- **TO DO**
For each line of the listing that includes the word "items", show the whole line.

- **DATA FOR PROCESSING**
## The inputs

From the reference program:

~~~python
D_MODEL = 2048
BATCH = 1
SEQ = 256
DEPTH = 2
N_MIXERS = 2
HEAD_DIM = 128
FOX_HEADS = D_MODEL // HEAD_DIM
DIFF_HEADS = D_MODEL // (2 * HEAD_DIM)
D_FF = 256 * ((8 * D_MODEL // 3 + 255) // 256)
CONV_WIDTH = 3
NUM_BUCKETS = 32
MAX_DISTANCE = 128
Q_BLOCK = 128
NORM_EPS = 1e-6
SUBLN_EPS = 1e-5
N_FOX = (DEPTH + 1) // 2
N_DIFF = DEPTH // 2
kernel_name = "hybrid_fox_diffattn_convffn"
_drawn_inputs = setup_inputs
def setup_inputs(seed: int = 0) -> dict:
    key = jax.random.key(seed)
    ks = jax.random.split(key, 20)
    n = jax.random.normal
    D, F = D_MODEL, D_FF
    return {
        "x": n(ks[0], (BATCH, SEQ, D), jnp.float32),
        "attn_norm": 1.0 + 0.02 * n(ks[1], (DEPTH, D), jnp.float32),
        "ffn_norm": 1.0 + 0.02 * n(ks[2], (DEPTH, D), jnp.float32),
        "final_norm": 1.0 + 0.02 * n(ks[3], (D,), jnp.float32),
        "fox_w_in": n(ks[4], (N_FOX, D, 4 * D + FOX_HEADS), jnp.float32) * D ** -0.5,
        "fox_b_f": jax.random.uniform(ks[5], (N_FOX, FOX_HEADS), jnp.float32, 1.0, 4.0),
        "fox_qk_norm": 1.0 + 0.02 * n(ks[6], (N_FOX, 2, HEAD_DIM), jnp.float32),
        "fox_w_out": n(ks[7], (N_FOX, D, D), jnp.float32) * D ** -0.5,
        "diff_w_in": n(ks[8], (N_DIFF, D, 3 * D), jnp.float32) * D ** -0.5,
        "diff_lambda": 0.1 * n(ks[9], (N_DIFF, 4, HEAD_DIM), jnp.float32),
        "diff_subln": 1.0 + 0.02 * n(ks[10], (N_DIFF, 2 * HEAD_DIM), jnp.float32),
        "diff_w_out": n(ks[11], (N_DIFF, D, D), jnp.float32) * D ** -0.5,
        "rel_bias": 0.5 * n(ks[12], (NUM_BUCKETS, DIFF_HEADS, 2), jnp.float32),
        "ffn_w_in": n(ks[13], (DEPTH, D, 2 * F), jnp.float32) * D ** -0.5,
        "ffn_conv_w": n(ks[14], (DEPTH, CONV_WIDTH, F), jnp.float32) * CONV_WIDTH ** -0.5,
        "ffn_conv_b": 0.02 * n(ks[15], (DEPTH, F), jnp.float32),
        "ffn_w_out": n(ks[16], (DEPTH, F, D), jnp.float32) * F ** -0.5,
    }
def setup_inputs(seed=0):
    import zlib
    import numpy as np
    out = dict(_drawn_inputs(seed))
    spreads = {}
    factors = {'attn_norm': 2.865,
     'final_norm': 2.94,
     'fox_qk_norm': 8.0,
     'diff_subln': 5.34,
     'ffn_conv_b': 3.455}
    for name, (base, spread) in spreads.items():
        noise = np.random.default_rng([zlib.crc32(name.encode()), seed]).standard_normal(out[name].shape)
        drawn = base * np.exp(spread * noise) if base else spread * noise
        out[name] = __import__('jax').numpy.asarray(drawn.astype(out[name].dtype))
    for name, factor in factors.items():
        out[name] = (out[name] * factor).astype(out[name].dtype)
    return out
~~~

- **COMPLETED TASK**
    for name, (base, spread) in spreads.items():
    for name, factor in factors.items():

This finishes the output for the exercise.